**Assignment:**
Search the data below for "else"; list each line that holds it.

**Dataset content:**
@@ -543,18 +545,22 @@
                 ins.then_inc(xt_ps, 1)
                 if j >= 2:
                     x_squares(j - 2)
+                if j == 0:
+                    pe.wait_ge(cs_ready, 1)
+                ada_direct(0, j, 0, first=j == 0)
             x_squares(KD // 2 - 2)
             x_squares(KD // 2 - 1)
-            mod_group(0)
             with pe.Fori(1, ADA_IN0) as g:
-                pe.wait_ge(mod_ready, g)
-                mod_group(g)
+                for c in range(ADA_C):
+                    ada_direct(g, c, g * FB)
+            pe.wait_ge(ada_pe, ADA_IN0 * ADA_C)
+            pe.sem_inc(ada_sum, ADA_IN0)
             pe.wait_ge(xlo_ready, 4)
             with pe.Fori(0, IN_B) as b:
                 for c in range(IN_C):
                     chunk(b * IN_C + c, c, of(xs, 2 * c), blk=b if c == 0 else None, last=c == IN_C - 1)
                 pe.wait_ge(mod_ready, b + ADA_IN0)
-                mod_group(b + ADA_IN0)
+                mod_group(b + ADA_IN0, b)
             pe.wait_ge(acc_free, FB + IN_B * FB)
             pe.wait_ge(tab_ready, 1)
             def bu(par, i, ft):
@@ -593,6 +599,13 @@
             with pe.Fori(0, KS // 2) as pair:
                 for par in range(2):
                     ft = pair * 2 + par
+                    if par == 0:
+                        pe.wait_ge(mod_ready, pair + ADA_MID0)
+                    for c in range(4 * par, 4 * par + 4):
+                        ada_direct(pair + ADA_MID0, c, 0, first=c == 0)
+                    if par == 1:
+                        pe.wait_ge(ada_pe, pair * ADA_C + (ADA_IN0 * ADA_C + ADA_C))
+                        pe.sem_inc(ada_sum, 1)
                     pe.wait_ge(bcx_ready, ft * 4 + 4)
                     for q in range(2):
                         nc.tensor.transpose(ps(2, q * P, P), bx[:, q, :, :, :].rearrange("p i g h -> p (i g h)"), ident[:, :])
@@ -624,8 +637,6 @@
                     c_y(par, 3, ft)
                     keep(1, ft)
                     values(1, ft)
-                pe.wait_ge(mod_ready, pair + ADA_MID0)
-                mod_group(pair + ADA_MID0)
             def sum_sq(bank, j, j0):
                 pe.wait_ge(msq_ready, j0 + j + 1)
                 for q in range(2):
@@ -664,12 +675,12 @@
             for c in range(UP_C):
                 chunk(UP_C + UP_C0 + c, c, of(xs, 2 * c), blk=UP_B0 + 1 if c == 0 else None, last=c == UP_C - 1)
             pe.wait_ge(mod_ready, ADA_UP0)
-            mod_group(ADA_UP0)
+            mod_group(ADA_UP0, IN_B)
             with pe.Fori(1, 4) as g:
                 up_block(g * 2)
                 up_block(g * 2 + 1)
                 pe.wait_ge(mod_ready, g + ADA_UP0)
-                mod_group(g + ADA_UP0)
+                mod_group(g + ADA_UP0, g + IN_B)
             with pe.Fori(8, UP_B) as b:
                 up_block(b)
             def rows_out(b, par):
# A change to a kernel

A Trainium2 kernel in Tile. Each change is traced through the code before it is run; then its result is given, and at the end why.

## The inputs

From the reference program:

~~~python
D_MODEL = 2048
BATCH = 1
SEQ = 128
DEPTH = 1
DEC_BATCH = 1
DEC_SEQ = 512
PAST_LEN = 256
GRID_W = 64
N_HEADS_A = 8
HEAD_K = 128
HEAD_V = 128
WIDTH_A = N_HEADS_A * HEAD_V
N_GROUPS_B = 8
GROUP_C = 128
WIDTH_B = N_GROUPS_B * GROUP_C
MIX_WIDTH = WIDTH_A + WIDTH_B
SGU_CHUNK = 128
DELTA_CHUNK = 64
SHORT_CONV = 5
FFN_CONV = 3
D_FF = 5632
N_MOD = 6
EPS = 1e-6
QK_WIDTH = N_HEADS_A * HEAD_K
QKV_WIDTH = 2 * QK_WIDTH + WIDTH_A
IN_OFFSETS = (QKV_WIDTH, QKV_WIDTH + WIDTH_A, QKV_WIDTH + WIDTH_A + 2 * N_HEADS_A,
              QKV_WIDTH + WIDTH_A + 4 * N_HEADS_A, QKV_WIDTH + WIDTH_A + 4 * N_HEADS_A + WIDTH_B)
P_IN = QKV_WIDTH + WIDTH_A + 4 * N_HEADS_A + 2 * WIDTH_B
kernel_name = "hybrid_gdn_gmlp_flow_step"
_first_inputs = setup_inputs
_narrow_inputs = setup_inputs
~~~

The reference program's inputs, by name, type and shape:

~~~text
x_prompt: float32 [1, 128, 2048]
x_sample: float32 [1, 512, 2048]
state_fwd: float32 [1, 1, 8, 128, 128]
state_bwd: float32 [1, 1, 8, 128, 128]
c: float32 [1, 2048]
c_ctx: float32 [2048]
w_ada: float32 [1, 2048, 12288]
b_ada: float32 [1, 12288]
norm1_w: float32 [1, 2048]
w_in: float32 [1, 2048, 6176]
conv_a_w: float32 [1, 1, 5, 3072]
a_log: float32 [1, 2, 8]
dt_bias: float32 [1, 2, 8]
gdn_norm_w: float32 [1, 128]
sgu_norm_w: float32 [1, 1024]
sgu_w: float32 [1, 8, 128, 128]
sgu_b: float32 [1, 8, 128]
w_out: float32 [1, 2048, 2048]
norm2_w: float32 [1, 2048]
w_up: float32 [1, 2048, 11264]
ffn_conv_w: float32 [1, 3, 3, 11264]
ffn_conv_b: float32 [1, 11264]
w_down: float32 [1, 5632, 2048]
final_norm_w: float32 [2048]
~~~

**Exercise output:**
                     chunk(b * IN_C + c, c, of(xs, 2 * c), blk=b if c == 0 else None, last=c == IN_C - 1)
                 chunk(UP_C + UP_C0 + c, c, of(xs, 2 * c), blk=UP_B0 + 1 if c == 0 else None, last=c == UP_C - 1)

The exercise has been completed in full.